**Goal of the exercise**
Nothing but the lines from the start of the records through the line that contains "HALF)[:, j, :]" is to be copied, and each is to be copied exactly.

Stored records
# # # # #

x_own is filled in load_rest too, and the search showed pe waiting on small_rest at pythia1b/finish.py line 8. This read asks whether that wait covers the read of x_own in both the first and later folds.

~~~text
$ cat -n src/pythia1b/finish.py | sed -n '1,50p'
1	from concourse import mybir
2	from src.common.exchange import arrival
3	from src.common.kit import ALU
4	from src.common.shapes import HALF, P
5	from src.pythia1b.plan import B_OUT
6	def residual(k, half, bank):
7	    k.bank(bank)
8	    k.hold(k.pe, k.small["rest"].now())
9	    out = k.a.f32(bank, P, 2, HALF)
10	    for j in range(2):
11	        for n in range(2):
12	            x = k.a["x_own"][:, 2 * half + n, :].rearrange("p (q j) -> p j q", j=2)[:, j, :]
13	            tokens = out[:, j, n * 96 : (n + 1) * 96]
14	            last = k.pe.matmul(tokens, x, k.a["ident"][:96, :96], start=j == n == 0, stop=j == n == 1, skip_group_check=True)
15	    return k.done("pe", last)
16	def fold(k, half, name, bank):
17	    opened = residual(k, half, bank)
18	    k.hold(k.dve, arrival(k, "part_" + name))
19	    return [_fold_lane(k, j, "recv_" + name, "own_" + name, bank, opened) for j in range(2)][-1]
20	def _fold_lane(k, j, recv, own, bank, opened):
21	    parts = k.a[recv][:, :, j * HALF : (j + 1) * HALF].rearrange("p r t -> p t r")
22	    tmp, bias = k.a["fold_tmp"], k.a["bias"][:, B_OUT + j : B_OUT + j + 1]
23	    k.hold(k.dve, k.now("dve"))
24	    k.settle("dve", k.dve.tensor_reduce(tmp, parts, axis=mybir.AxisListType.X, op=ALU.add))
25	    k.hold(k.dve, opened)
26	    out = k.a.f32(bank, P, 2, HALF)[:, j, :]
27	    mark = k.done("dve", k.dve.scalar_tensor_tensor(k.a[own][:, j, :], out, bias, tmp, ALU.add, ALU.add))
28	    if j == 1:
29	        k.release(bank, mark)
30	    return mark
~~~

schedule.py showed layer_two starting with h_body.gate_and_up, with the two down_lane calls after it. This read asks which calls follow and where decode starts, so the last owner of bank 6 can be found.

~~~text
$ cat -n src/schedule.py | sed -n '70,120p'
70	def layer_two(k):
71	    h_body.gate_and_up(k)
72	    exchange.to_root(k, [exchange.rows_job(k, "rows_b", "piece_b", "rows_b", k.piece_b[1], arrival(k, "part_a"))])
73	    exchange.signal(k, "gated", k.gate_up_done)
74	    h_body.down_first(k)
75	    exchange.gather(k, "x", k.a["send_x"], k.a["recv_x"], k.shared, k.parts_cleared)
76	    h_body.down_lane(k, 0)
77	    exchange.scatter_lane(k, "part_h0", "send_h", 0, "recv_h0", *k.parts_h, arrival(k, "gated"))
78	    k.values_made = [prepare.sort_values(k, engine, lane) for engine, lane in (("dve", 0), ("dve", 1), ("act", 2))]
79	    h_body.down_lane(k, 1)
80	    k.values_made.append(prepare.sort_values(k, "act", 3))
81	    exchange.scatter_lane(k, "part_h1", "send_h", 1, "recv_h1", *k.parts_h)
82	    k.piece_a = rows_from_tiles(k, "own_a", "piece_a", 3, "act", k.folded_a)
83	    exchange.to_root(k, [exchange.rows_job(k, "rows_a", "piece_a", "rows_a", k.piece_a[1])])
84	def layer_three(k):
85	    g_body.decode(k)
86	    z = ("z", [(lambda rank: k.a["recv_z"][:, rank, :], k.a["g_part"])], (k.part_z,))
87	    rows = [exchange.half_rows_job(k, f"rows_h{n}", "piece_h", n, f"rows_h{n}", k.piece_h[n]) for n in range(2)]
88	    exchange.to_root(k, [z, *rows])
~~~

# # # # #

**Response to this task**
x_own is filled in load_rest too, and the search showed pe waiting on small_rest at pythia1b/finish.py line 8. This read asks whether that wait covers the read of x_own in both the first and later folds.

~~~text
$ cat -n src/pythia1b/finish.py | sed -n '1,50p'
1	from concourse import mybir
2	from src.common.exchange import arrival
3	from src.common.kit import ALU
4	from src.common.shapes import HALF, P
5	from src.pythia1b.plan import B_OUT
6	def residual(k, half, bank):
7	    k.bank(bank)
8	    k.hold(k.pe, k.small["rest"].now())
9	    out = k.a.f32(bank, P, 2, HALF)
10	    for j in range(2):
11	        for n in range(2):
12	            x = k.a["x_own"][:, 2 * half + n, :].rearrange("p (q j) -> p j q", j=2)[:, j, :]
13	            tokens = out[:, j, n * 96 : (n + 1) * 96]
14	            last = k.pe.matmul(tokens, x, k.a["ident"][:96, :96], start=j == n == 0, stop=j == n == 1, skip_group_check=True)
15	    return k.done("pe", last)
16	def fold(k, half, name, bank):
17	    opened = residual(k, half, bank)
18	    k.hold(k.dve, arrival(k, "part_" + name))
19	    return [_fold_lane(k, j, "recv_" + name, "own_" + name, bank, opened) for j in range(2)][-1]
20	def _fold_lane(k, j, recv, own, bank, opened):
21	    parts = k.a[recv][:, :, j * HALF : (j + 1) * HALF].rearrange("p r t -> p t r")
22	    tmp, bias = k.a["fold_tmp"], k.a["bias"][:, B_OUT + j : B_OUT + j + 1]
23	    k.hold(k.dve, k.now("dve"))
24	    k.settle("dve", k.dve.tensor_reduce(tmp, parts, axis=mybir.AxisListType.X, op=ALU.add))
25	    k.hold(k.dve, opened)
26	    out = k.a.f32(bank, P, 2, HALF)[:, j, :]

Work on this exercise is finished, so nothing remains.